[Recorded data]
[Start of Attachment]
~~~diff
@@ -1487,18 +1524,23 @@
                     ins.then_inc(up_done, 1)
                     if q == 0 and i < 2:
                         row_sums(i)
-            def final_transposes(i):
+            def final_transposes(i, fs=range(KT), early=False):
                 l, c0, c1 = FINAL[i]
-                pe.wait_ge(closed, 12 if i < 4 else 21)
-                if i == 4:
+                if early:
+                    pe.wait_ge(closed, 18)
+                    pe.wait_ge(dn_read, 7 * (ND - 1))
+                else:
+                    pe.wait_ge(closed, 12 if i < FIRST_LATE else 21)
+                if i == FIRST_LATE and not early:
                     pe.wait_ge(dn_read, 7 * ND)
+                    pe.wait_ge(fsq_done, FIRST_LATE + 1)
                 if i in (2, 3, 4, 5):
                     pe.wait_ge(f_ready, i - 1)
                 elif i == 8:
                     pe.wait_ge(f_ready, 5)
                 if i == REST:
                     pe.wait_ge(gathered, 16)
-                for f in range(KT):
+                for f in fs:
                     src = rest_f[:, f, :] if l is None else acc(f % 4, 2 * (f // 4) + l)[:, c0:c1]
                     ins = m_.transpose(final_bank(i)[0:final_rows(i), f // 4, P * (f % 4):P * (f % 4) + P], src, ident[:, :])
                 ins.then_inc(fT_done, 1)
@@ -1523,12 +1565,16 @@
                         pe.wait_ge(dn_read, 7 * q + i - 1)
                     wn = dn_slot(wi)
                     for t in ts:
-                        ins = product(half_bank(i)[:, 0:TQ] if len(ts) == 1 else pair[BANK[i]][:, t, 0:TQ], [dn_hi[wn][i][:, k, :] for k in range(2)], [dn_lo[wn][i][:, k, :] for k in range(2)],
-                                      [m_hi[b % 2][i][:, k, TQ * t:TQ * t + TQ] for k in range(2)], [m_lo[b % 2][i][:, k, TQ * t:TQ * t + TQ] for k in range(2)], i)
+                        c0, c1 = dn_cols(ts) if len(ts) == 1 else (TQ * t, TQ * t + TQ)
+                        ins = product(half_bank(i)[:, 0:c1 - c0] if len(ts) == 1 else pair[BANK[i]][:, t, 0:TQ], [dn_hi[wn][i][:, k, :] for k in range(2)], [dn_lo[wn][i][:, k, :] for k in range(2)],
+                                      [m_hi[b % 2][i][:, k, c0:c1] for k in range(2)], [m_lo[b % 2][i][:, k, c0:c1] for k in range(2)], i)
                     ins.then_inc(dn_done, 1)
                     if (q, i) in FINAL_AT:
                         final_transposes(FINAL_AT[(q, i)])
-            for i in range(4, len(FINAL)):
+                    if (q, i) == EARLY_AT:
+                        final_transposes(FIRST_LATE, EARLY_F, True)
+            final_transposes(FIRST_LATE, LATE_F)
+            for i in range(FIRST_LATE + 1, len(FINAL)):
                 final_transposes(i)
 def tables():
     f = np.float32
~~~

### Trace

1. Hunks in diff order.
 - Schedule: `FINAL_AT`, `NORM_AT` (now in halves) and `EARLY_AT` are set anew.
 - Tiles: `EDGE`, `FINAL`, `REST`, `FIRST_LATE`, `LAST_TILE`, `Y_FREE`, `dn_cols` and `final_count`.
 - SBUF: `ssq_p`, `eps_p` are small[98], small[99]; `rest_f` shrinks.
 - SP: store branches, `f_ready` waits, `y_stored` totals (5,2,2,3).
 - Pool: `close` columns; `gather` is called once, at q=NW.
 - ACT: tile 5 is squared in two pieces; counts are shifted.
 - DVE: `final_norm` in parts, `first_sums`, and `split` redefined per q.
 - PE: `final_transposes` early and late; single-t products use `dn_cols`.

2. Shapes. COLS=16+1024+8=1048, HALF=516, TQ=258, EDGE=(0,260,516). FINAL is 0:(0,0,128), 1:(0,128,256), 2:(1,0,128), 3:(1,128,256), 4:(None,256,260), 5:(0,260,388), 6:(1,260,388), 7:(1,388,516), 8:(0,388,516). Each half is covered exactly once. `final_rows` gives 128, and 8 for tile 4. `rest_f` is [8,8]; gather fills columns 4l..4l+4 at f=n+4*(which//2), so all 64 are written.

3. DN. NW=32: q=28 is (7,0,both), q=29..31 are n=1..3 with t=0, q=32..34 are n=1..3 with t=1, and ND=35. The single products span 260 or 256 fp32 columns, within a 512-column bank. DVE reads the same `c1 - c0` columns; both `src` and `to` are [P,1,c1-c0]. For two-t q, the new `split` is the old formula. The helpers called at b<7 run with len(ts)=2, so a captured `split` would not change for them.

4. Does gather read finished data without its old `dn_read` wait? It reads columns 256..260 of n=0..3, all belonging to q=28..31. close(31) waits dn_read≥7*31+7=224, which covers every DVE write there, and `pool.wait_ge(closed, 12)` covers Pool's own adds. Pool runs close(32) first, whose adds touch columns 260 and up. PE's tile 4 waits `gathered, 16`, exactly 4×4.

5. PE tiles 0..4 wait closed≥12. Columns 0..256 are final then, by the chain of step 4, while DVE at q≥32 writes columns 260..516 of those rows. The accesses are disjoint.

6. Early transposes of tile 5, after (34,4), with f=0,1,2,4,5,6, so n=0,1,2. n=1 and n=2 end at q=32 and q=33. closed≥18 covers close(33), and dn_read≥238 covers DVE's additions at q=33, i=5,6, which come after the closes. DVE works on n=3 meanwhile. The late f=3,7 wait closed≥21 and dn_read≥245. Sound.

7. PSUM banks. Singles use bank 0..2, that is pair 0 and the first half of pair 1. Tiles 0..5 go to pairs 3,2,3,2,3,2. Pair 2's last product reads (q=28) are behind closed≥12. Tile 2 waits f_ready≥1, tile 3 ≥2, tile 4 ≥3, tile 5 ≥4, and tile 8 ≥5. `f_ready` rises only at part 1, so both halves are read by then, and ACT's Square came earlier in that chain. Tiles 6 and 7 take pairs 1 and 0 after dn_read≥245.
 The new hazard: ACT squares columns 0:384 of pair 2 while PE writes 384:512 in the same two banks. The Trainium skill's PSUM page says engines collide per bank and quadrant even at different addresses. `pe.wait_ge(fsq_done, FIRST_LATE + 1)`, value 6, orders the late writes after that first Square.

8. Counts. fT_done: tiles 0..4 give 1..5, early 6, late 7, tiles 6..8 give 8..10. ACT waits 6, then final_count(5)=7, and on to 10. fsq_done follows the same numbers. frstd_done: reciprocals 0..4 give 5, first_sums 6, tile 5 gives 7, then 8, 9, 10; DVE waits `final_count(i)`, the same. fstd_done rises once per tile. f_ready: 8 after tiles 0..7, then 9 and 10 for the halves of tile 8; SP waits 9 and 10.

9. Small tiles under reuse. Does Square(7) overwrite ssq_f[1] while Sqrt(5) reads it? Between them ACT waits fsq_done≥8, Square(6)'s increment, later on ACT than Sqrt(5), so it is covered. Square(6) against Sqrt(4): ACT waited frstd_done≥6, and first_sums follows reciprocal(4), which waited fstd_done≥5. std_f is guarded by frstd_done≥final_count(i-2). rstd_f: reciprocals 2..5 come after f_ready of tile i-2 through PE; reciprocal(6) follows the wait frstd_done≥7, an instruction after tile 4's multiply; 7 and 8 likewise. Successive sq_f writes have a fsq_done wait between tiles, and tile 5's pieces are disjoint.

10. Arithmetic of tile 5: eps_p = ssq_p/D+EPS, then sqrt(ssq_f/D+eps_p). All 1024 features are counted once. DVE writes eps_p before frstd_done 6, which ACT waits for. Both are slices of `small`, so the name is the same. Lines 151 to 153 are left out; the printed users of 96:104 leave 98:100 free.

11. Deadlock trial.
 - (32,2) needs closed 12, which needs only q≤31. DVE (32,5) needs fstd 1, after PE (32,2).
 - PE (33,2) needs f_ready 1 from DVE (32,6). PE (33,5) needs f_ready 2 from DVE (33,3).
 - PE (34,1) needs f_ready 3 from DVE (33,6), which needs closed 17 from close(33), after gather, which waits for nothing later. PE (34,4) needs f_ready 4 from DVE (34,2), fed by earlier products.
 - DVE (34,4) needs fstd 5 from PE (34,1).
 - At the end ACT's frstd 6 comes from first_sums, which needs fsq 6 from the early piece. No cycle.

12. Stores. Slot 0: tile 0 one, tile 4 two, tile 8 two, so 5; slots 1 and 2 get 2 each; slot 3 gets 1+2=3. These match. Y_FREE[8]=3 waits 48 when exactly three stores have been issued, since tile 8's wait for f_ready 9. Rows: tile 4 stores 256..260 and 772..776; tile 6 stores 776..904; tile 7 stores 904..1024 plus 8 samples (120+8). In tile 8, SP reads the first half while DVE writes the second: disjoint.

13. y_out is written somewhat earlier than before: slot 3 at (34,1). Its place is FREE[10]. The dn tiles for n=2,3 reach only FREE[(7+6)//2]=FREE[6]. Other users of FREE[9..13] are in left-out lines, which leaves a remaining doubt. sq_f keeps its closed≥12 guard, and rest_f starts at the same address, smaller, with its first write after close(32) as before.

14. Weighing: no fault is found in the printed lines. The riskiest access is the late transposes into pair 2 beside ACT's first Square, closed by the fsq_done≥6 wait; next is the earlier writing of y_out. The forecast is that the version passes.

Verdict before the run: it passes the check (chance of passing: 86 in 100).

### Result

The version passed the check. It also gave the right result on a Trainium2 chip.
[End of Attachment]
§ Assignment
Every line above that holds the string "check" should be returned.

§ Solution to the exercise
Verdict before the run: it passes the check (chance of passing: 86 in 100).
The version passed the check. It also gave the right result on a Trainium2 chip.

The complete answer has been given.